Go through the listing below and report how many lines contain the word "uniform"; write no other words.
::: INFORMATION GIVEN
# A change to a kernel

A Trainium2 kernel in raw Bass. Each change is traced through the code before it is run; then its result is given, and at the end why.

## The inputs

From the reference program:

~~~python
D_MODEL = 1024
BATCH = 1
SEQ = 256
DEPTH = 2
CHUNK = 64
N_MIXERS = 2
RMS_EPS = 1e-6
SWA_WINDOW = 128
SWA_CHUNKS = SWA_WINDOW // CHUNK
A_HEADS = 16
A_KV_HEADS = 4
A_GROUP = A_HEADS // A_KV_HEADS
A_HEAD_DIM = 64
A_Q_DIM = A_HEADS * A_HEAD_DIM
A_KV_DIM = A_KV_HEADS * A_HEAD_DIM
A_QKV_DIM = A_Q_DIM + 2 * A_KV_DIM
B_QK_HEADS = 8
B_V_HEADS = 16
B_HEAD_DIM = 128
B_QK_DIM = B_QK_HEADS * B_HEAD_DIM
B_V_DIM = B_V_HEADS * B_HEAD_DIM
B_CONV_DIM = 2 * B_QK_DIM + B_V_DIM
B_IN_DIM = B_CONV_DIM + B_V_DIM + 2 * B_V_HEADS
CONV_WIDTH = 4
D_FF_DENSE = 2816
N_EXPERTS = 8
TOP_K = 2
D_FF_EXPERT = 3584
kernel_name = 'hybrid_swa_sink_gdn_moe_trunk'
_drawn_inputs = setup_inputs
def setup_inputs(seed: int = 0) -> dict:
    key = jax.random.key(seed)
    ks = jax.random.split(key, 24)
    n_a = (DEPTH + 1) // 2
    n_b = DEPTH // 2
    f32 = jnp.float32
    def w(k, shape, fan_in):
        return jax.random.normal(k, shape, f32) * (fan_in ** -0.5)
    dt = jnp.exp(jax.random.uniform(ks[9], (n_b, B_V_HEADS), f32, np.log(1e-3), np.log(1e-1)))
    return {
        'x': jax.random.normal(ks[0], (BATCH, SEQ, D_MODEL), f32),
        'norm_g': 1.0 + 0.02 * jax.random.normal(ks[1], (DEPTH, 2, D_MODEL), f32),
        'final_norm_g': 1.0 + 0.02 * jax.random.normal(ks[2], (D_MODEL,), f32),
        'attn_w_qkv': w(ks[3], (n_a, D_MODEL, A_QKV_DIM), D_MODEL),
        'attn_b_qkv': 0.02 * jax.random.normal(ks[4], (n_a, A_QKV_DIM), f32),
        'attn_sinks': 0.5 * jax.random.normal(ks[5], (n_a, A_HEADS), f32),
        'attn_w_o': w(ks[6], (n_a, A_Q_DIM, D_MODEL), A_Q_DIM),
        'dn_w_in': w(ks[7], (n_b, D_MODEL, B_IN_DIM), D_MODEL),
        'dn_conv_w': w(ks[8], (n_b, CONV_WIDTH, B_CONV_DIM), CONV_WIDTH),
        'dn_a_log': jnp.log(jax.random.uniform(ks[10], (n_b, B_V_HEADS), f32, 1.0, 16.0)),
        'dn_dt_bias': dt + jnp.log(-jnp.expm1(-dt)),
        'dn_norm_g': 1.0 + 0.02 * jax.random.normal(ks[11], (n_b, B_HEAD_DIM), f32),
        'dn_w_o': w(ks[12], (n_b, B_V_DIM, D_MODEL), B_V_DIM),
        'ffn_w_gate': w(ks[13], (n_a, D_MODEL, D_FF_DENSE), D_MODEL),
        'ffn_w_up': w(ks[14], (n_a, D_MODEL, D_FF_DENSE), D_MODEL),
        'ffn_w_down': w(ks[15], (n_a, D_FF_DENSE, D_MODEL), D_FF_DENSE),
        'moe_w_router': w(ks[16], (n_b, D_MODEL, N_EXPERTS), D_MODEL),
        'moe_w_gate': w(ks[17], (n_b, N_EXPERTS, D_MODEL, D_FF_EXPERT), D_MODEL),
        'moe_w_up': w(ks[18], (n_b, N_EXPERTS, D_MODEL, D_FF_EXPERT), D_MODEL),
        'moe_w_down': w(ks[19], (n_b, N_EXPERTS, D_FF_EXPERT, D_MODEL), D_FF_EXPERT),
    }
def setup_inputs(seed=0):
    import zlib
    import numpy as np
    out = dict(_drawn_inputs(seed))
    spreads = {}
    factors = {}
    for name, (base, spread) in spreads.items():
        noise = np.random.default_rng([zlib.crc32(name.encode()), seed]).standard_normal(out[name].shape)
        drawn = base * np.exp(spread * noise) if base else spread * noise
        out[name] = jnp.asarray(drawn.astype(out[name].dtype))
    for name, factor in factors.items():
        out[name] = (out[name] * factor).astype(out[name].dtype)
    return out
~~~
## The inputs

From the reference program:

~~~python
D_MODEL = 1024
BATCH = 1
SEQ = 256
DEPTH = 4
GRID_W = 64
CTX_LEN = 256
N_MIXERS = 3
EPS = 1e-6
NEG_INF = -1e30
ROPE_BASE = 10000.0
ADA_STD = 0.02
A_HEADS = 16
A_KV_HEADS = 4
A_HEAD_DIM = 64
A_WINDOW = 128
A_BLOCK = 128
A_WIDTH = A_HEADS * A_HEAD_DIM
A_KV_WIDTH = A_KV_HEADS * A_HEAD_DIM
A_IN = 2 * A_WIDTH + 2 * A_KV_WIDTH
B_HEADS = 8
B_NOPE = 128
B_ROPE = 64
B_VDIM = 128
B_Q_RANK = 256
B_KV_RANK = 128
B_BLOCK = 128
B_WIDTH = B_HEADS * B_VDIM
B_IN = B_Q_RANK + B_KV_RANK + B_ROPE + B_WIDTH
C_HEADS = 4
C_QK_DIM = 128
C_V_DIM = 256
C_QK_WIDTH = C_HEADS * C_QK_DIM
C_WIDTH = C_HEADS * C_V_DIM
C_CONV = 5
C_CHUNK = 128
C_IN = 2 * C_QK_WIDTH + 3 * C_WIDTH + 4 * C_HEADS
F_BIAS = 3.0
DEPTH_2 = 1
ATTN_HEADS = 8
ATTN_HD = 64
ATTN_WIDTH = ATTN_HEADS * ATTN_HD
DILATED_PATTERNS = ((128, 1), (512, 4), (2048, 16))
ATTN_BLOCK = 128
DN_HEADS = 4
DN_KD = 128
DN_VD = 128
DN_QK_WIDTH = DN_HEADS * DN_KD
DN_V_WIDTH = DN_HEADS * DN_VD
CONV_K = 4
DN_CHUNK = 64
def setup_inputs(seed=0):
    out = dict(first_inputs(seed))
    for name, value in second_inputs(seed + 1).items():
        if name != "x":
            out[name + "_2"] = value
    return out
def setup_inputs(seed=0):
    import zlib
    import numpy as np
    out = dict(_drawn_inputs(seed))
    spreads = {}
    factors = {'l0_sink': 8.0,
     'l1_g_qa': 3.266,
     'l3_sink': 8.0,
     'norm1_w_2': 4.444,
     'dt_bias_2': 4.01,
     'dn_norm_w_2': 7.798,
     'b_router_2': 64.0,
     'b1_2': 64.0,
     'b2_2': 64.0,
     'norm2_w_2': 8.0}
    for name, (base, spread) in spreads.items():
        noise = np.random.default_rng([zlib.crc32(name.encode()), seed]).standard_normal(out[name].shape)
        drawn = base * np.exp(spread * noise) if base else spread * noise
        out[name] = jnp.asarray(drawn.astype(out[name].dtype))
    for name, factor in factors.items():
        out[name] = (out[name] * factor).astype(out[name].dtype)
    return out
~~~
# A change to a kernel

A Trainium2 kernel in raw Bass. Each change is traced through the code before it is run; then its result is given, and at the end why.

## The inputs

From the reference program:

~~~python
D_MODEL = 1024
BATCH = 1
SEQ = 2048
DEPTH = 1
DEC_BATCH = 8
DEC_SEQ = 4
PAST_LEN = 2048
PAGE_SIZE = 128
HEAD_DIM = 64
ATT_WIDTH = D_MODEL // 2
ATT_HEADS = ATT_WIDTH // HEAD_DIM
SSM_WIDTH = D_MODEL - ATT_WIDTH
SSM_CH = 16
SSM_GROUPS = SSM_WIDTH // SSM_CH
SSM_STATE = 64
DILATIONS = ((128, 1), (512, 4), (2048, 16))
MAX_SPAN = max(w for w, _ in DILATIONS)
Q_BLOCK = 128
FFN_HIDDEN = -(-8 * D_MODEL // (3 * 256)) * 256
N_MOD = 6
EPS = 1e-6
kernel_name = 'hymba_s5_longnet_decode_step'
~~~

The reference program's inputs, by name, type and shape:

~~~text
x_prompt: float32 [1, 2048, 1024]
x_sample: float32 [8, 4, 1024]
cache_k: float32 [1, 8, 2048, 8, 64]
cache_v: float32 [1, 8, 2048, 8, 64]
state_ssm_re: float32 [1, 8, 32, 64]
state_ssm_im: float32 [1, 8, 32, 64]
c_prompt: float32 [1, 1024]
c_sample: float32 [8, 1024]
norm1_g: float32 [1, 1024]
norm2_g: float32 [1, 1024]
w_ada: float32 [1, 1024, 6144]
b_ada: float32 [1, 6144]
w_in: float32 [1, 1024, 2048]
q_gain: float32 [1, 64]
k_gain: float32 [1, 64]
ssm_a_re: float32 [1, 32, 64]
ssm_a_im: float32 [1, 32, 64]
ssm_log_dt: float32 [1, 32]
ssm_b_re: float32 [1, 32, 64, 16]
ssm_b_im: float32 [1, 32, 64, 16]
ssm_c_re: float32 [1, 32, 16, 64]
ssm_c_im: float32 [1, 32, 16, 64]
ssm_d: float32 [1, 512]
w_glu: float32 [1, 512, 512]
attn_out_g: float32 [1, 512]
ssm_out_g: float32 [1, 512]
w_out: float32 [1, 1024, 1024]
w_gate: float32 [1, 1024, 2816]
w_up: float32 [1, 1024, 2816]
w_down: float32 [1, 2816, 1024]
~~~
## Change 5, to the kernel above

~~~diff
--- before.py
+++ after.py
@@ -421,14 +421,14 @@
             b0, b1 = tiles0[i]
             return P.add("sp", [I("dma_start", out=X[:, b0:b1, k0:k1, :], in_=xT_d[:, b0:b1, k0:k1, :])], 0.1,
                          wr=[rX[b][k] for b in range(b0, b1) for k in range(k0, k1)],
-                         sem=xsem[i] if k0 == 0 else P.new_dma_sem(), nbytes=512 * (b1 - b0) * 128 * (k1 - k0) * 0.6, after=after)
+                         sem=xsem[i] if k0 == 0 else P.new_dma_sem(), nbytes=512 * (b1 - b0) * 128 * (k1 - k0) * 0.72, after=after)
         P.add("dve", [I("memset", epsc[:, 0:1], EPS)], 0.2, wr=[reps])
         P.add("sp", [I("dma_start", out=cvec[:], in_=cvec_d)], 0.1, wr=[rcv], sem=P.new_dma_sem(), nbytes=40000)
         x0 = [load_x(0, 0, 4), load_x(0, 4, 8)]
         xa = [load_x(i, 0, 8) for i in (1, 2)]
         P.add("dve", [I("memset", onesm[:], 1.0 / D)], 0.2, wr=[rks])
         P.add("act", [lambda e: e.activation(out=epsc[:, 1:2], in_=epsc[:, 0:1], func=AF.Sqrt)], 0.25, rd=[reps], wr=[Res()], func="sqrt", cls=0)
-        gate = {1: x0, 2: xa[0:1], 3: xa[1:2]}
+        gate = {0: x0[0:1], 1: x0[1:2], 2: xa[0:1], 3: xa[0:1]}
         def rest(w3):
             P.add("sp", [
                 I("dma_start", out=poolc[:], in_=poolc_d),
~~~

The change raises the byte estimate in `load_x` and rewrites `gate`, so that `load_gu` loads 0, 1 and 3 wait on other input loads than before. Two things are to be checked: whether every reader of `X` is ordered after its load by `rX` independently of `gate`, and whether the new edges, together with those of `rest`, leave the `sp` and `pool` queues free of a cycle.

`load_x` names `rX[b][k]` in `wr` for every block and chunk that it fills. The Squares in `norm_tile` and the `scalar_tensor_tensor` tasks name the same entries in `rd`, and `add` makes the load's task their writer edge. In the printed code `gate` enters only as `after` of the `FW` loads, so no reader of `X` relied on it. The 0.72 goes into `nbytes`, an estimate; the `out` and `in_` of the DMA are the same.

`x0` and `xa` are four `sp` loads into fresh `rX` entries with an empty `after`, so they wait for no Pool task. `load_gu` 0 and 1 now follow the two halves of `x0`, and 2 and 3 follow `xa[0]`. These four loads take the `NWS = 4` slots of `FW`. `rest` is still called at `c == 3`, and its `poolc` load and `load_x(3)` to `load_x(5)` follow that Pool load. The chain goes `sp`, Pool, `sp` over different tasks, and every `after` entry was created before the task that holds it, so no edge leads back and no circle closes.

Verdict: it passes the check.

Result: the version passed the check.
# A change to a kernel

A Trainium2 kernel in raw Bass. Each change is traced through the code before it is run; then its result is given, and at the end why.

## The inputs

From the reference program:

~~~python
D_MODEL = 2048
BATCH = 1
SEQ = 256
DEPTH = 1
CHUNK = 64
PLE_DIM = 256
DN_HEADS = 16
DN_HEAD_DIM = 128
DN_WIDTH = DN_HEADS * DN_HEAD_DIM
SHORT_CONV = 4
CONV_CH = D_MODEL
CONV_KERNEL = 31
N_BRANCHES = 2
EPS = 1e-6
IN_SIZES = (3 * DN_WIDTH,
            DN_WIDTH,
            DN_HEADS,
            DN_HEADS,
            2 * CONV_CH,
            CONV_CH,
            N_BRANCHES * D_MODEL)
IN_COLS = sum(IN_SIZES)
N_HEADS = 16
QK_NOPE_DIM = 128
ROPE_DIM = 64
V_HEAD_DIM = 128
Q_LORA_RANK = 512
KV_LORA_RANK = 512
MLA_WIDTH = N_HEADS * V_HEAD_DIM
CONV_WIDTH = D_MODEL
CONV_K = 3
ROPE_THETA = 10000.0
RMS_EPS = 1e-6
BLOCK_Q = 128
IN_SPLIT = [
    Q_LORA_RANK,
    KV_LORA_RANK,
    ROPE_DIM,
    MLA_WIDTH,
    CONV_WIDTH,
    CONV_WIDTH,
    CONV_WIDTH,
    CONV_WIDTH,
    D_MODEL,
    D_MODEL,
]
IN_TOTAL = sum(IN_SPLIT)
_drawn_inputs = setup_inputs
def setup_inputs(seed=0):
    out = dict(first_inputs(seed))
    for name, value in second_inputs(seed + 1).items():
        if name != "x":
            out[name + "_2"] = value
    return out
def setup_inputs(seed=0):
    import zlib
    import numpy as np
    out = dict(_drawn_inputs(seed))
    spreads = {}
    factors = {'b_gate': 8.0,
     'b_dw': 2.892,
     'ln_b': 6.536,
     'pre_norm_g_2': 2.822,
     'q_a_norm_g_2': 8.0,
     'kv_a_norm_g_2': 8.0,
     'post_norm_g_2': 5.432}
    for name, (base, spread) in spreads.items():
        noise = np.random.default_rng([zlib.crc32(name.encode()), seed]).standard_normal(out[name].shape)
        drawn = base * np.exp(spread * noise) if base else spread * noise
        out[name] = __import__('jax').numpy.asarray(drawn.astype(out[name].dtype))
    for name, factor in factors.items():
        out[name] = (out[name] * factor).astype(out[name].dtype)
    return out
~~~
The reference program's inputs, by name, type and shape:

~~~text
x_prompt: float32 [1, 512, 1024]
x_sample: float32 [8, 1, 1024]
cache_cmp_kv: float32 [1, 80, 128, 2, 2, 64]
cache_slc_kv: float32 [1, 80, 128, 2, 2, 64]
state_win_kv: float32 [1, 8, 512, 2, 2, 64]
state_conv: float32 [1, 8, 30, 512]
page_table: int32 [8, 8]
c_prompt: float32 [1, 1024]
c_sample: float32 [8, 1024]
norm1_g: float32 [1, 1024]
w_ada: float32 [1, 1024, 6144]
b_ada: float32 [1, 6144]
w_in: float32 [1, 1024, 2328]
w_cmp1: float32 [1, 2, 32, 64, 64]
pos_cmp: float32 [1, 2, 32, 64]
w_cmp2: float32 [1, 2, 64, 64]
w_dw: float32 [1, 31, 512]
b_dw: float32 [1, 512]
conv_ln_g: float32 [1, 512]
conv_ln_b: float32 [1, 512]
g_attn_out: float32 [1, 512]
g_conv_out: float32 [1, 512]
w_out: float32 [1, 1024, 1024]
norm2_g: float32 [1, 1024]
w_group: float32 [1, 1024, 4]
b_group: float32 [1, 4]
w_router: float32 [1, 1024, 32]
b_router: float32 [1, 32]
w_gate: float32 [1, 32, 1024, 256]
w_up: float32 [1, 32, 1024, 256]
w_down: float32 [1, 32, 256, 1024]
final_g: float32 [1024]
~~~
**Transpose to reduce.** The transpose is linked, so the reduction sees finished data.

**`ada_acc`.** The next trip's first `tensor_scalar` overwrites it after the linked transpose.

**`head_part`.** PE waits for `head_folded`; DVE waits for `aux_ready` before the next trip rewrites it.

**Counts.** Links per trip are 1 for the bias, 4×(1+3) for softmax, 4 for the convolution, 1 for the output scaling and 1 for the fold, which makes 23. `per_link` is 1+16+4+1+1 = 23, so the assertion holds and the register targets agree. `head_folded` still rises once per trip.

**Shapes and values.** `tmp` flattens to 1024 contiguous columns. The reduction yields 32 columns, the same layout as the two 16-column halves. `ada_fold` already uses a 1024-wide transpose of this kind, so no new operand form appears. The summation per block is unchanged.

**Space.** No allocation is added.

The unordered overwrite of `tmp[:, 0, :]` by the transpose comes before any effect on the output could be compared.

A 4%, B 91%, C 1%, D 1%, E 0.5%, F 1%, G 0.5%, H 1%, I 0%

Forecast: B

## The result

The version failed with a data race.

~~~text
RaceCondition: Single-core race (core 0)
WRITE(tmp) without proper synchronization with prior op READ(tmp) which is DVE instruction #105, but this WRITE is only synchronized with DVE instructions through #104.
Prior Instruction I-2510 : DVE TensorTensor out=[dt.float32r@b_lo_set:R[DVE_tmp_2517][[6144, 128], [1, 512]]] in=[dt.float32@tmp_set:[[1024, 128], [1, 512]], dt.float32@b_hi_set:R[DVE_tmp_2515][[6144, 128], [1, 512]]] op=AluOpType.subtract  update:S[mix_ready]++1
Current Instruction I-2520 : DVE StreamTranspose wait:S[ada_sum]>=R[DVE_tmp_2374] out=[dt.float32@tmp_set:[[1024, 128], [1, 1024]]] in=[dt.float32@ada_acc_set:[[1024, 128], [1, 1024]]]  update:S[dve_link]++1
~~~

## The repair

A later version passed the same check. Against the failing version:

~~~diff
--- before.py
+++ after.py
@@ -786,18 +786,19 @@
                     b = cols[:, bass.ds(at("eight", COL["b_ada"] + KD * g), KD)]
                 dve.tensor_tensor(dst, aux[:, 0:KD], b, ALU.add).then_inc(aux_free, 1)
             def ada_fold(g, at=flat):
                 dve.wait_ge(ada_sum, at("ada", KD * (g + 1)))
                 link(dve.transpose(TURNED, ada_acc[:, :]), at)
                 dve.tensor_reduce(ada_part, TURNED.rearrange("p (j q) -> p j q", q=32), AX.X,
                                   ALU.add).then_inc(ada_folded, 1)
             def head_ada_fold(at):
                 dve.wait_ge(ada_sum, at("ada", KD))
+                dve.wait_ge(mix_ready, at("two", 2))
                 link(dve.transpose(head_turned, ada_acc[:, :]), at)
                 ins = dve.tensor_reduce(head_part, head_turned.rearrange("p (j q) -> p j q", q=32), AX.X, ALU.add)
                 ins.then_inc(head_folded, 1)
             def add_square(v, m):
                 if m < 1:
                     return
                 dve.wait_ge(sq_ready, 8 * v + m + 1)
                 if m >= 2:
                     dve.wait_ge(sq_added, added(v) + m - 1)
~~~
::::::
## ANSWER FOR THIS EXERCISE
2